Records drawn from a dataset:
────────────────────────────────────────
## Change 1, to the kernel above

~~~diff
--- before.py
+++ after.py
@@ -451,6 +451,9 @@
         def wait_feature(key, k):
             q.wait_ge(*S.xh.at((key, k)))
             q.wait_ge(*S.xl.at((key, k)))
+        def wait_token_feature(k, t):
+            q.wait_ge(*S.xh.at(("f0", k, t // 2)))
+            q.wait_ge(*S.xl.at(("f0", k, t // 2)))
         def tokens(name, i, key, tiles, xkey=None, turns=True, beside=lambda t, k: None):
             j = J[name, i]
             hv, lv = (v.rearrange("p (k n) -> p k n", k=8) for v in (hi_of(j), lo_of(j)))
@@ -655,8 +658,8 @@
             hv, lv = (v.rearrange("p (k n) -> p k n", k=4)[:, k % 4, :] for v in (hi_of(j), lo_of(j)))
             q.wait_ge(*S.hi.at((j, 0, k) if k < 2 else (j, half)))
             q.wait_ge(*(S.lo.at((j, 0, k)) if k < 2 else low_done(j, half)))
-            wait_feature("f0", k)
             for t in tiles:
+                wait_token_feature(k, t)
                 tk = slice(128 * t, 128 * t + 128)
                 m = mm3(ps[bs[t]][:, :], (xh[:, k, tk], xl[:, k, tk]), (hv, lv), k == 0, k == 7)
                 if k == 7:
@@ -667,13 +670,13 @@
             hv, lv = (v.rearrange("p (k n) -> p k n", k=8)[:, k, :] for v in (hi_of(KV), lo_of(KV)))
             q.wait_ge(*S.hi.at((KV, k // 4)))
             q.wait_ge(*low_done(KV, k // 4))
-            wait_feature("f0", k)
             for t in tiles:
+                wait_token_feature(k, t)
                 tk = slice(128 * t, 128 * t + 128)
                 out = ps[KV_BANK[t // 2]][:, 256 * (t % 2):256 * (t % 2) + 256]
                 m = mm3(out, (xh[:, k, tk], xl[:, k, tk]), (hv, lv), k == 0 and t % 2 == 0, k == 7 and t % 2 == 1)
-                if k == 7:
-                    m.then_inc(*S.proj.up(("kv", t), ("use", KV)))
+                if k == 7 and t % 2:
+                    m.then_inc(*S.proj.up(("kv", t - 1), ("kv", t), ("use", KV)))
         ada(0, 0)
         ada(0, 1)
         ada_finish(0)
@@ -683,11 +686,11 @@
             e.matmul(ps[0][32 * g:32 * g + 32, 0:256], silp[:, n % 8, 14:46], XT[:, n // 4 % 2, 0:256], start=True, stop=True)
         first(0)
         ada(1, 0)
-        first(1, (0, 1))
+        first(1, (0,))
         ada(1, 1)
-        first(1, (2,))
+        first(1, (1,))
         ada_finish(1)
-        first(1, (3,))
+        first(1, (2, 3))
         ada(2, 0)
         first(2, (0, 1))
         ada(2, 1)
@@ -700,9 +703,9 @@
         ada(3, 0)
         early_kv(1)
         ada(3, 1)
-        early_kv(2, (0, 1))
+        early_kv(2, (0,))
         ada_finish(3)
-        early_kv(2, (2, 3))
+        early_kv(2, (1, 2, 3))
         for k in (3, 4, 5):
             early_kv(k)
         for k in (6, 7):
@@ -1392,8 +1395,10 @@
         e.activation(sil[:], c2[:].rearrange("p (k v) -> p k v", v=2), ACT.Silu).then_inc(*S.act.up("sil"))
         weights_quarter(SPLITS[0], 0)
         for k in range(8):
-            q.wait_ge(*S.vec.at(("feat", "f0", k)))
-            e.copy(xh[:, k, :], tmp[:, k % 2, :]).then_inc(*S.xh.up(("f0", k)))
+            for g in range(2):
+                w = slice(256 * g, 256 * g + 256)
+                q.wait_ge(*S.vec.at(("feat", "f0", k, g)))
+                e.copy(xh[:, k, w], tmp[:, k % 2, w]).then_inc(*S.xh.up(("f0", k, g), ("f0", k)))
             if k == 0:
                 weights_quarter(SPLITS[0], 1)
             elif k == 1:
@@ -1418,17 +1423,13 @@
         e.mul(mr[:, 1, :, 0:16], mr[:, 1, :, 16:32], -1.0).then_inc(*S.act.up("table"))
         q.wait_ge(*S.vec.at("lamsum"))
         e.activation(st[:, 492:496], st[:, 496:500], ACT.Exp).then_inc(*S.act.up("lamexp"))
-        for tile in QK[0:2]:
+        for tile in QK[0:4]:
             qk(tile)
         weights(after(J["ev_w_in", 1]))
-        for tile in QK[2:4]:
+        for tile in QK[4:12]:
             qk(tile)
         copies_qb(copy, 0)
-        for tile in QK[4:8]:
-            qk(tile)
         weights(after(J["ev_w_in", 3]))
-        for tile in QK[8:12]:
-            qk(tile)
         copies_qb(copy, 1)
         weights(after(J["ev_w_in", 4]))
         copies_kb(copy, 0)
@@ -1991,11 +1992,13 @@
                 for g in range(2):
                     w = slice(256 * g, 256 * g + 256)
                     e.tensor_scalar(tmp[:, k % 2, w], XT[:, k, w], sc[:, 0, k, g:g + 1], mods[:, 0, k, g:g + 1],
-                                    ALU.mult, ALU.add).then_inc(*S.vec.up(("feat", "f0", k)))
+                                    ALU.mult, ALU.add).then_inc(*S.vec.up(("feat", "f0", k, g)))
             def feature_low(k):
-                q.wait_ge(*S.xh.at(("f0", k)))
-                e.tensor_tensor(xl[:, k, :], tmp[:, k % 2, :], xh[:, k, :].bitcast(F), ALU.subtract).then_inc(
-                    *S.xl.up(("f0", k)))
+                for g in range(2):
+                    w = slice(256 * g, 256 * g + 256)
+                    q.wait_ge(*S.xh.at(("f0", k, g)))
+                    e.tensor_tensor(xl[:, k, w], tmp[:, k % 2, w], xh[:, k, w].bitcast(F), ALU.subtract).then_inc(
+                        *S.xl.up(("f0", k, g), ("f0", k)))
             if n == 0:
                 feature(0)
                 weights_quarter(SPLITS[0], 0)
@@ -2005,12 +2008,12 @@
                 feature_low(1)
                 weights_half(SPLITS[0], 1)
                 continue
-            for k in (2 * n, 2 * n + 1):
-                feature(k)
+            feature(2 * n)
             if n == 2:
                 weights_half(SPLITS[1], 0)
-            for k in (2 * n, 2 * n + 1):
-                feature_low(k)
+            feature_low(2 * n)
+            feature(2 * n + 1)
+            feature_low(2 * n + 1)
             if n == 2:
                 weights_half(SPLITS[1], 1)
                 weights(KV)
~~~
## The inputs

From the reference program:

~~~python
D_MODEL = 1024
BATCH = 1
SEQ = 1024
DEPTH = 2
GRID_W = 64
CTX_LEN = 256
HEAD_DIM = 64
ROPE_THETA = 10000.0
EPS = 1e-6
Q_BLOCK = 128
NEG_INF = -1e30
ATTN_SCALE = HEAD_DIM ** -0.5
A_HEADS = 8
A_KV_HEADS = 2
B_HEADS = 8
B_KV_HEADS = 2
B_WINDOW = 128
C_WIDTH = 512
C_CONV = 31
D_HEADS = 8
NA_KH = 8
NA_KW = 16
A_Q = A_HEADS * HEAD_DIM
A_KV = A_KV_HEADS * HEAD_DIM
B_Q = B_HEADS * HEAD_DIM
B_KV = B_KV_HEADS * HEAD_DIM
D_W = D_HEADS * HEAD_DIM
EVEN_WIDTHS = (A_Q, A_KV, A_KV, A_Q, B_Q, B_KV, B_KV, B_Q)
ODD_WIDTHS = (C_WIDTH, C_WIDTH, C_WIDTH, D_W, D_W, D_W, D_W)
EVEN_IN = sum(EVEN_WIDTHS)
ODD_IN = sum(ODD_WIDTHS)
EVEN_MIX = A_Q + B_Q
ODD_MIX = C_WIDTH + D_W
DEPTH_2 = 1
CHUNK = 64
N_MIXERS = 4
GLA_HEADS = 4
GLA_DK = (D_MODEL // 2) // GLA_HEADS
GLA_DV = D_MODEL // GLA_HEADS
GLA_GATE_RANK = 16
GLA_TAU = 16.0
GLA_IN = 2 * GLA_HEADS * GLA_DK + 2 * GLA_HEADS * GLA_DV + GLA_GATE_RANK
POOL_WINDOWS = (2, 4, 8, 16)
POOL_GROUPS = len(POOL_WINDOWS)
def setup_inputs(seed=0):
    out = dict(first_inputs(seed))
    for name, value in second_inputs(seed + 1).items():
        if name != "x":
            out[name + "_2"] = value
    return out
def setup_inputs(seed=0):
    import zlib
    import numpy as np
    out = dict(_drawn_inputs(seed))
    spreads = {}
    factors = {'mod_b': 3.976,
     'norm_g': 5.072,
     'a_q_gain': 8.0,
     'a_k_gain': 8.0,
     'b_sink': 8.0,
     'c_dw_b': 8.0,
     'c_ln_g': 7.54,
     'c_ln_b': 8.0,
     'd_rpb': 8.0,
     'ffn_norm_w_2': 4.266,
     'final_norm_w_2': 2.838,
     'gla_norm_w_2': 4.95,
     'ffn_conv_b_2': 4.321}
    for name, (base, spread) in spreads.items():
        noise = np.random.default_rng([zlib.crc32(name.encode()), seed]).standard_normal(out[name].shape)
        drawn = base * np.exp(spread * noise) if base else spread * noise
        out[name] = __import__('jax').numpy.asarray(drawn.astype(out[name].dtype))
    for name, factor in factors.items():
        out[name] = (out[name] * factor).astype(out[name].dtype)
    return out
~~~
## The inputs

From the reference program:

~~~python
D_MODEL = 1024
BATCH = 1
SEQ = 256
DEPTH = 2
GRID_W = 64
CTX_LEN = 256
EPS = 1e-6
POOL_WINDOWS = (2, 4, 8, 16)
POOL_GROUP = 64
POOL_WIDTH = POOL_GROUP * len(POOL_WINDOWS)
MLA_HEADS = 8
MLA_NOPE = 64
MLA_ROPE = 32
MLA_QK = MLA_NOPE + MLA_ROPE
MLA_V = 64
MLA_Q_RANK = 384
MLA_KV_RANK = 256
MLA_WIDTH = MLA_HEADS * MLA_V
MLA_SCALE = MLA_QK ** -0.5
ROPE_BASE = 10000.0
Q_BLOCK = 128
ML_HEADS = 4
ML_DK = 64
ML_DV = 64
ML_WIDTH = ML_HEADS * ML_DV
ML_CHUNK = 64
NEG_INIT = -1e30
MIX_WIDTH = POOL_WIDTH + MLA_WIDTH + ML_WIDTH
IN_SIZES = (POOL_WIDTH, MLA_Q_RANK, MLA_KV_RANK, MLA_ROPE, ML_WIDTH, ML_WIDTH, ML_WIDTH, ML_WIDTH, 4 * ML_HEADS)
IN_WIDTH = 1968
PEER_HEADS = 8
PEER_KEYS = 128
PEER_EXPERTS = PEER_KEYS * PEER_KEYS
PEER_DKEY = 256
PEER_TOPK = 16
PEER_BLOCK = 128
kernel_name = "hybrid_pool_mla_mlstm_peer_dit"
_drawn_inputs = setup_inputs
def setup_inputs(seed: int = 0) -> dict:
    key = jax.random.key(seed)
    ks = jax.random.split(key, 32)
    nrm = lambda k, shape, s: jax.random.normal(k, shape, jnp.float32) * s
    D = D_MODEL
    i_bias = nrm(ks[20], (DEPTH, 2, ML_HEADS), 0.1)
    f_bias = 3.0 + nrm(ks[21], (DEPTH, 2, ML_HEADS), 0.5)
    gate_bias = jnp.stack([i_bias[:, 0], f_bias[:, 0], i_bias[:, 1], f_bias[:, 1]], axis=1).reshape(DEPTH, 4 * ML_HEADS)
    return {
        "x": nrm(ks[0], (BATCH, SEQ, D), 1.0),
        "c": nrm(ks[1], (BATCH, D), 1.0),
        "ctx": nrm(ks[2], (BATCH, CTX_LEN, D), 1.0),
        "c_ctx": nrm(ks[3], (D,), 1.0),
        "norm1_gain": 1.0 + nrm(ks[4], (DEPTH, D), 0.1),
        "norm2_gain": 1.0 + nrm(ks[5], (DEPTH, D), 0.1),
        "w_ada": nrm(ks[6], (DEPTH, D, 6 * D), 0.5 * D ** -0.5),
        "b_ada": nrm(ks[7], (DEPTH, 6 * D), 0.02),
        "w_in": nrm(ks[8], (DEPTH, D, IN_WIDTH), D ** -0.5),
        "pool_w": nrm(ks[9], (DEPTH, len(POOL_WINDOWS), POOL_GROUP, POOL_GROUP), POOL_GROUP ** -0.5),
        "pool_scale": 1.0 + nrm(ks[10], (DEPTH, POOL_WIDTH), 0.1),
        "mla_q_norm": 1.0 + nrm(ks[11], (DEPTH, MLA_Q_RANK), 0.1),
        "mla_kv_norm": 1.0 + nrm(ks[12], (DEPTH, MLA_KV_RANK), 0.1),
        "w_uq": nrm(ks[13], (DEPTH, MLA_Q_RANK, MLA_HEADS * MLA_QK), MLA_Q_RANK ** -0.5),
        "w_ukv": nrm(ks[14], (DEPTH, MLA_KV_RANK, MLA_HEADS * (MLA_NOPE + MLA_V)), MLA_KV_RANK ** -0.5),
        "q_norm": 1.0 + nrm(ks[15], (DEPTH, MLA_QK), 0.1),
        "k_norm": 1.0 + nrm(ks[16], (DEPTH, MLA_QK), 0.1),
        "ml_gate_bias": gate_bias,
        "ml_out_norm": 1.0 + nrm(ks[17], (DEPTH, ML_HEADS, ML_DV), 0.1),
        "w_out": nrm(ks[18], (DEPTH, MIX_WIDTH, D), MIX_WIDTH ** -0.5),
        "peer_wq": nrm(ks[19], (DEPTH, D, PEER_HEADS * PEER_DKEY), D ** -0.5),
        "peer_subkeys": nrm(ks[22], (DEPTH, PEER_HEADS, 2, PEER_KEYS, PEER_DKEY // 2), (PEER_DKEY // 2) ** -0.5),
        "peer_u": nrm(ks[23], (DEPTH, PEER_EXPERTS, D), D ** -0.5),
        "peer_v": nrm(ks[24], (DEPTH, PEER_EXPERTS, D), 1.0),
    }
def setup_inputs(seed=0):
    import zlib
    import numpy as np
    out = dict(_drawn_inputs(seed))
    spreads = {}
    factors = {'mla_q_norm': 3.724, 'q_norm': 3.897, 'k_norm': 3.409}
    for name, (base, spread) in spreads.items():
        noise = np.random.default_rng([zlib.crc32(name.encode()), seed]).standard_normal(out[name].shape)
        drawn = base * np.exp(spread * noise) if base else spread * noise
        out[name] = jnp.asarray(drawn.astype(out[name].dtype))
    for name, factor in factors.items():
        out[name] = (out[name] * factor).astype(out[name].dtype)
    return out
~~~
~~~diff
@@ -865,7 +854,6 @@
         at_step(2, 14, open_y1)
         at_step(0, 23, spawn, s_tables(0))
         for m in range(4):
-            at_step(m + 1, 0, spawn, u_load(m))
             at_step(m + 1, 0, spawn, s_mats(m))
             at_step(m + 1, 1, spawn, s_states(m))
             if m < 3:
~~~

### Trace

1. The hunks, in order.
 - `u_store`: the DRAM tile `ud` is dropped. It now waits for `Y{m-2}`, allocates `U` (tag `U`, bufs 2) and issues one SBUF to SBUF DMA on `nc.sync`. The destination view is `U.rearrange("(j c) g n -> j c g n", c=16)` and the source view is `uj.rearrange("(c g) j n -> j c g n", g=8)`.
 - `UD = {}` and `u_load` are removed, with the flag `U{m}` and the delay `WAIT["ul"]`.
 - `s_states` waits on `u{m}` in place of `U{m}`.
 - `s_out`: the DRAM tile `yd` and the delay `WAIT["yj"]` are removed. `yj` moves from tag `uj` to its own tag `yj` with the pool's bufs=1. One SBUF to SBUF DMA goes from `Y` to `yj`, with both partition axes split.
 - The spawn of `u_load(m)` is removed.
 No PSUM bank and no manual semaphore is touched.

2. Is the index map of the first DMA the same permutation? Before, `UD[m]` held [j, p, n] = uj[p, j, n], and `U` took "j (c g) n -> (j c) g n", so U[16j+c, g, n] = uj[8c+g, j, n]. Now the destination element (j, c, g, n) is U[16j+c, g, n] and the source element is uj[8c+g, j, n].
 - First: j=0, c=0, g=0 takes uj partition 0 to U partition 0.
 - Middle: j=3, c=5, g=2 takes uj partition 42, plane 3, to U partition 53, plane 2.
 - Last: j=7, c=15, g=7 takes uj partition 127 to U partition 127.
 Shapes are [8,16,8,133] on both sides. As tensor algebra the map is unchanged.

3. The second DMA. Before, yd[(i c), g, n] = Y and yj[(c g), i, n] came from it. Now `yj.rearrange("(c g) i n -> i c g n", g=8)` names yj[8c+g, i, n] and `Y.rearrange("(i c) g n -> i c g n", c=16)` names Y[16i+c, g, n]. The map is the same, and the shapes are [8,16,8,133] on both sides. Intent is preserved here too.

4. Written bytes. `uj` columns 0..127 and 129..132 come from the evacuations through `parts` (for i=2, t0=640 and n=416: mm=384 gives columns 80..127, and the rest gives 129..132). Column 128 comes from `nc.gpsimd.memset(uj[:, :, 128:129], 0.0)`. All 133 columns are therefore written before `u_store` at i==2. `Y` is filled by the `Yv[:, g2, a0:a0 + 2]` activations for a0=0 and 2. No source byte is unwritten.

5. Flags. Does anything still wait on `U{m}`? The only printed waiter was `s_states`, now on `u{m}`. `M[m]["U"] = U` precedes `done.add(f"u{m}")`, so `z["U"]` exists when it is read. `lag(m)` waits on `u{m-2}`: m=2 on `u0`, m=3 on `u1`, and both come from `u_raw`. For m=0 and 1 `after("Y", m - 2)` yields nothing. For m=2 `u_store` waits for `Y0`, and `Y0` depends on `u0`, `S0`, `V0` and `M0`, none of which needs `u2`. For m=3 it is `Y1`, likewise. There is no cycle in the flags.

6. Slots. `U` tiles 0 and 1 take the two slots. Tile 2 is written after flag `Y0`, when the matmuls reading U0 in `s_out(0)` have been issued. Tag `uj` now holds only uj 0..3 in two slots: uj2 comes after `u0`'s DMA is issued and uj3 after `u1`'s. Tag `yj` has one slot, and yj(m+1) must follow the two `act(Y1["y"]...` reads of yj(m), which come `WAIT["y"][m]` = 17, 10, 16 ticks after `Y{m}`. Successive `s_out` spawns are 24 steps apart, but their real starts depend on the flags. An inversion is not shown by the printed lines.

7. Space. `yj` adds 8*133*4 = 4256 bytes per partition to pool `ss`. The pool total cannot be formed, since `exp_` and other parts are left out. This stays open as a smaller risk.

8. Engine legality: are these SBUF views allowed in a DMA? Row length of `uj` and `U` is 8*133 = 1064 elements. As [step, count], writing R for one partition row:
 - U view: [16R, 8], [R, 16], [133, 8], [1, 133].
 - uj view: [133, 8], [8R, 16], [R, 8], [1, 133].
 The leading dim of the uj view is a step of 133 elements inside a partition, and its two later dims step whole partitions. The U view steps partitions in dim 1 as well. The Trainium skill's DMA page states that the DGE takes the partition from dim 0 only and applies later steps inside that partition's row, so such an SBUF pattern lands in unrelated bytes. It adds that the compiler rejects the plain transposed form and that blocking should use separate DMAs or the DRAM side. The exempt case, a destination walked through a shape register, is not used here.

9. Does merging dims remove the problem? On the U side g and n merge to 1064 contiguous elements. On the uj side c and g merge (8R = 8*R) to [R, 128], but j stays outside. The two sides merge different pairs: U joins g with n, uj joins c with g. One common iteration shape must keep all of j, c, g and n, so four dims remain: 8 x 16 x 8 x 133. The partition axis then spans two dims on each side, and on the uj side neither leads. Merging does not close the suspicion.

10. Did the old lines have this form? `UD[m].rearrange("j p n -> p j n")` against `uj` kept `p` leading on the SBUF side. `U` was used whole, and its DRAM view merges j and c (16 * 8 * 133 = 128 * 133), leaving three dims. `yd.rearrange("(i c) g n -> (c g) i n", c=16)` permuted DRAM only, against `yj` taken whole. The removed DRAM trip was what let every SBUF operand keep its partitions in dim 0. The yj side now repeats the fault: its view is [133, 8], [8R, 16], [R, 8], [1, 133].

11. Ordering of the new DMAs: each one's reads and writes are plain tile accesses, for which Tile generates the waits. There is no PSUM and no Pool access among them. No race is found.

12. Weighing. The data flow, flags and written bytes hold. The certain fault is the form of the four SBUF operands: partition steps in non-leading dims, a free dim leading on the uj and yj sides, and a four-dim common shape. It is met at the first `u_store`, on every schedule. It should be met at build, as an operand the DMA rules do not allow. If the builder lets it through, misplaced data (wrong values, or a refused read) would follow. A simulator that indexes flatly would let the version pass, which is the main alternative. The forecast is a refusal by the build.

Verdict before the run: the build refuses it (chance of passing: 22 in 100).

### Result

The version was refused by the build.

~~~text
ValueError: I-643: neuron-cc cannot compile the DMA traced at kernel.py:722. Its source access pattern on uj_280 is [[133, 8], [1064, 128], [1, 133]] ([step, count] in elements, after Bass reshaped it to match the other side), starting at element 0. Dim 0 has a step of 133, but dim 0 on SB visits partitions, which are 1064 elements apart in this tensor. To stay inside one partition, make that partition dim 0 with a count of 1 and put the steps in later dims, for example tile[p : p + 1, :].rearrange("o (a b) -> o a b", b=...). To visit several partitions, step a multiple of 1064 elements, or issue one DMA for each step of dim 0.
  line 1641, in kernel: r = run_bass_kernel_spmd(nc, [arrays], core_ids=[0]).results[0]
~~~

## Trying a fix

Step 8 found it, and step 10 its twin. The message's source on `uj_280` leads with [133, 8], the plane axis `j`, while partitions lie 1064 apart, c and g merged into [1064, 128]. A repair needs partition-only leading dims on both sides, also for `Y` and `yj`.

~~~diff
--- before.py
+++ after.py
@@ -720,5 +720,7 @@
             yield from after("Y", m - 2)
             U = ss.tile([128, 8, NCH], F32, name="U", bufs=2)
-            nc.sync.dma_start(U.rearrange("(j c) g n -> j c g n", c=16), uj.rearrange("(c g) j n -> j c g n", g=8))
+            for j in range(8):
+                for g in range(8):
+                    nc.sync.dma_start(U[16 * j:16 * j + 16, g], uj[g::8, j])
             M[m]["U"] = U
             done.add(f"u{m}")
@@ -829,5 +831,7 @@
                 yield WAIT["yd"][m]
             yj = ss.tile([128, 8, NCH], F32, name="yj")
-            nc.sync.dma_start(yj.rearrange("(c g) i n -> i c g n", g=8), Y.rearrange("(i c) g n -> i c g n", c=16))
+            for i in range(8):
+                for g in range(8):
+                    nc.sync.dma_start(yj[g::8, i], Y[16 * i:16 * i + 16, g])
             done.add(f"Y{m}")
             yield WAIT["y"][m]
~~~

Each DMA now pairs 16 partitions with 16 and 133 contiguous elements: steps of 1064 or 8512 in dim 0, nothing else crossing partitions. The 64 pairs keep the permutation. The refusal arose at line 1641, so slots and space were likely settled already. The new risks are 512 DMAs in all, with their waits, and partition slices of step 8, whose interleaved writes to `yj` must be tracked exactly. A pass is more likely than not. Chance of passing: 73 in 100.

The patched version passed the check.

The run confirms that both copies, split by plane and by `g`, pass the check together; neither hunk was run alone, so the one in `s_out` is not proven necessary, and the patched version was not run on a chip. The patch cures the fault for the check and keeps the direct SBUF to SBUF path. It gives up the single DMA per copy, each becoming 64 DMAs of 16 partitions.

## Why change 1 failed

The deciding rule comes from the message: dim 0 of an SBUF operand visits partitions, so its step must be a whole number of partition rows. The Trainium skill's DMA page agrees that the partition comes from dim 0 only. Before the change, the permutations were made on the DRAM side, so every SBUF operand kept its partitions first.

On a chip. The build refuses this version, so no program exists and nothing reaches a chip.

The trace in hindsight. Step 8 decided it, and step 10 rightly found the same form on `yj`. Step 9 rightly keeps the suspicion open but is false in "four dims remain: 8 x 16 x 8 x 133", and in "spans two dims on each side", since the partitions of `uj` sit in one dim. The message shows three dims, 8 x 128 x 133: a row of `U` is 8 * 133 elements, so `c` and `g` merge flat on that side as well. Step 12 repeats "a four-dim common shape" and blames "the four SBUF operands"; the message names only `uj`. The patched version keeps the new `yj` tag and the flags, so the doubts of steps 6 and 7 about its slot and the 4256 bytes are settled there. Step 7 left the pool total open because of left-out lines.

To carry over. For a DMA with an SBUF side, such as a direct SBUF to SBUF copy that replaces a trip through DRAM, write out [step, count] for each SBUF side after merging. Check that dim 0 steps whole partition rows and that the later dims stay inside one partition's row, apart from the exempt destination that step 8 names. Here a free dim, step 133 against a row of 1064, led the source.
────────────────────────────────────────
▶ [Work instruction]
A single number is expected: how many lines in the entries above hold the word "PSUM".

▶ [The answer]
2